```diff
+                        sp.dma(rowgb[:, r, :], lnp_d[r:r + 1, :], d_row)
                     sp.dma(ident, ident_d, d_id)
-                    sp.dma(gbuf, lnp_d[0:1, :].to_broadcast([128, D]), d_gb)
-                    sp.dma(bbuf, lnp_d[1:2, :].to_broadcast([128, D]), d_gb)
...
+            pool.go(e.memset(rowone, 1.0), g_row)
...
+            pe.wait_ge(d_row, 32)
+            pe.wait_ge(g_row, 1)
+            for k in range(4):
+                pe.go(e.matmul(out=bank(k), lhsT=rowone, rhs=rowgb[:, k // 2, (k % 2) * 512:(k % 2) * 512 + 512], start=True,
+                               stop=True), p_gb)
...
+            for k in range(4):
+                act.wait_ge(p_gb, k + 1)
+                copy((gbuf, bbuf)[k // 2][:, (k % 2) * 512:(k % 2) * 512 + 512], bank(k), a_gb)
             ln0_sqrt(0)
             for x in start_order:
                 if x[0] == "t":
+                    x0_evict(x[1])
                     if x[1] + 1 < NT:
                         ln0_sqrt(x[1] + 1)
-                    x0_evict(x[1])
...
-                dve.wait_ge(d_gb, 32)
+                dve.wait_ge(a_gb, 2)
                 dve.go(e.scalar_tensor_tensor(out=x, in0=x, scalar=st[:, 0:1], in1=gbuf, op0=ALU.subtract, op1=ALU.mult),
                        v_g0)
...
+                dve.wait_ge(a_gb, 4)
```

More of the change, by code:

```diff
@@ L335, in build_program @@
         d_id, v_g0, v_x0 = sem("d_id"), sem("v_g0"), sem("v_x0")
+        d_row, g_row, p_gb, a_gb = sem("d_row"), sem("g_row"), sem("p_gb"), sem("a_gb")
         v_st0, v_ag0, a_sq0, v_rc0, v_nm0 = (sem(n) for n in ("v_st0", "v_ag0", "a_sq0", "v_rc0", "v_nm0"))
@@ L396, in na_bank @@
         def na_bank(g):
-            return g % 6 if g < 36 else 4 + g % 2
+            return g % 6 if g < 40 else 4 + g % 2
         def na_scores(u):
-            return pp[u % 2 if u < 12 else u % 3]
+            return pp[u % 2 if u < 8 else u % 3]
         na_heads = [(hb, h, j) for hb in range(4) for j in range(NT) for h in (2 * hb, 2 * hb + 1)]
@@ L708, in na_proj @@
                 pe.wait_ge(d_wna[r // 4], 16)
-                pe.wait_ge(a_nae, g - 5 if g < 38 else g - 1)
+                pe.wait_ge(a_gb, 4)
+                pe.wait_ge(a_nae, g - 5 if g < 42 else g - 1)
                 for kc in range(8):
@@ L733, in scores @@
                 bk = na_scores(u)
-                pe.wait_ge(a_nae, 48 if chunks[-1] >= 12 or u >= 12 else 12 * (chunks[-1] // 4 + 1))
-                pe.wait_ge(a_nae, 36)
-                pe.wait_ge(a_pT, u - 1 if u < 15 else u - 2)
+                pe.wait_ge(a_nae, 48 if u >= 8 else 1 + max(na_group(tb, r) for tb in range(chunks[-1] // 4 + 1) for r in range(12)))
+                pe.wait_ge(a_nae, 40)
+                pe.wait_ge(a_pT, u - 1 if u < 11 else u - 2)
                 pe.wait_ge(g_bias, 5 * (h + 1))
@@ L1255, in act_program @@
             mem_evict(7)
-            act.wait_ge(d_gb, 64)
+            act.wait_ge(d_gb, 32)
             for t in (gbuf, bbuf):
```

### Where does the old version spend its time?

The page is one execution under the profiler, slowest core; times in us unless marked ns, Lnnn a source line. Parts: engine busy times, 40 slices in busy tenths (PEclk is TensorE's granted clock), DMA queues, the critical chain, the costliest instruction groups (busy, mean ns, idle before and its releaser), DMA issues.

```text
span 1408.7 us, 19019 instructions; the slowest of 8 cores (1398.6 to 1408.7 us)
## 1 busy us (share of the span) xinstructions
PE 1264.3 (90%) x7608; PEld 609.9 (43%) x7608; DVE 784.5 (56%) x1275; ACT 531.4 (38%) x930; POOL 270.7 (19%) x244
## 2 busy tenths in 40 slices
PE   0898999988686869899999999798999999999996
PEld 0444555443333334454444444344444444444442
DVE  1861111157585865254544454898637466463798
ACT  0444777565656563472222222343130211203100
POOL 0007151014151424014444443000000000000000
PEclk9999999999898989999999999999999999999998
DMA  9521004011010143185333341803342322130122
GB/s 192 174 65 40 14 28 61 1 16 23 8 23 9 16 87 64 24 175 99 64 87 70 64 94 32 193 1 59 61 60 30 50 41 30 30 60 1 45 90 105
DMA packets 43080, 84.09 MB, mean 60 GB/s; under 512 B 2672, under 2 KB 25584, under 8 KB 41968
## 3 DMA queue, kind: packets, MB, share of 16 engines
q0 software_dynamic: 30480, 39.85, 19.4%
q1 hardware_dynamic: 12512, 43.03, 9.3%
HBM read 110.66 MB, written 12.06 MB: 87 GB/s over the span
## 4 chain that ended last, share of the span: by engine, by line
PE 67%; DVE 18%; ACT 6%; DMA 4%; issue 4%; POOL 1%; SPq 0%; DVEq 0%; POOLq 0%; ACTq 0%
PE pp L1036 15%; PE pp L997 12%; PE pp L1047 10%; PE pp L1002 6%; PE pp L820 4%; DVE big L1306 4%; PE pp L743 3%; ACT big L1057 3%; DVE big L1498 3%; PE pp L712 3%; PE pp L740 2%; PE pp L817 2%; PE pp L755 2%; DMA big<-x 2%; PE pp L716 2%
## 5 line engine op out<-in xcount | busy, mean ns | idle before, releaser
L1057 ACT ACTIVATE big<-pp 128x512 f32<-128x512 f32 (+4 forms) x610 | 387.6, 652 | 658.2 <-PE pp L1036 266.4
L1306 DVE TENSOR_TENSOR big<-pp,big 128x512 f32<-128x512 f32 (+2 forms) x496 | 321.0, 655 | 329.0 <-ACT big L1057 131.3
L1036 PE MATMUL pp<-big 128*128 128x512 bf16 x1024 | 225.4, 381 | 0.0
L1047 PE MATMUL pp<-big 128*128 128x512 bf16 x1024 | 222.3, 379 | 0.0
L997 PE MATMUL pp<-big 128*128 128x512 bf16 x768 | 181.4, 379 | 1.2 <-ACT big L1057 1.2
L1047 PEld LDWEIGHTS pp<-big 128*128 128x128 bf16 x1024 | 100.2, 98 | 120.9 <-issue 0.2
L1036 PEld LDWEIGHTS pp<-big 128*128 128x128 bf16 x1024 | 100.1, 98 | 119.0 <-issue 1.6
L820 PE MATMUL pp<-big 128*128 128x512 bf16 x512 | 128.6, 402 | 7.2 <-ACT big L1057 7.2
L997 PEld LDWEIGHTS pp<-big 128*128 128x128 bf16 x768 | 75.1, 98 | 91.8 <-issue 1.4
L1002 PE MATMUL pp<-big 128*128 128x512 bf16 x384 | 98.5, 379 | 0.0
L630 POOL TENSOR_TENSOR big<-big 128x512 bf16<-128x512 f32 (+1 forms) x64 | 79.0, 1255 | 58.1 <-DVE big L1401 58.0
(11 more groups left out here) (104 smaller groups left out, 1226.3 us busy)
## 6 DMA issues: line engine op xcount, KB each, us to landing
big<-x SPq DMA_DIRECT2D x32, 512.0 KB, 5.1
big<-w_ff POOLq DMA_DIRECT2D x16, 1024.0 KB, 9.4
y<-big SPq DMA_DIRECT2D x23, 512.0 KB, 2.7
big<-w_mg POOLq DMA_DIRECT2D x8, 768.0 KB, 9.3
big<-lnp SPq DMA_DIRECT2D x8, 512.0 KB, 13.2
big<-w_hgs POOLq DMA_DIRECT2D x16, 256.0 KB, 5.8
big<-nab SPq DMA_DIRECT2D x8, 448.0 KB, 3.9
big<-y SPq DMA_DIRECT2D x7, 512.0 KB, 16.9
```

────────

▶ _Task instructions_:
Which lines of the records above contain the word "return"? Copy each of them.

▶ _Output_:
-            return g % 6 if g < 36 else 4 + g % 2
+            return g % 6 if g < 40 else 4 + g % 2
-            return pp[u % 2 if u < 12 else u % 3]
+            return pp[u % 2 if u < 8 else u % 3]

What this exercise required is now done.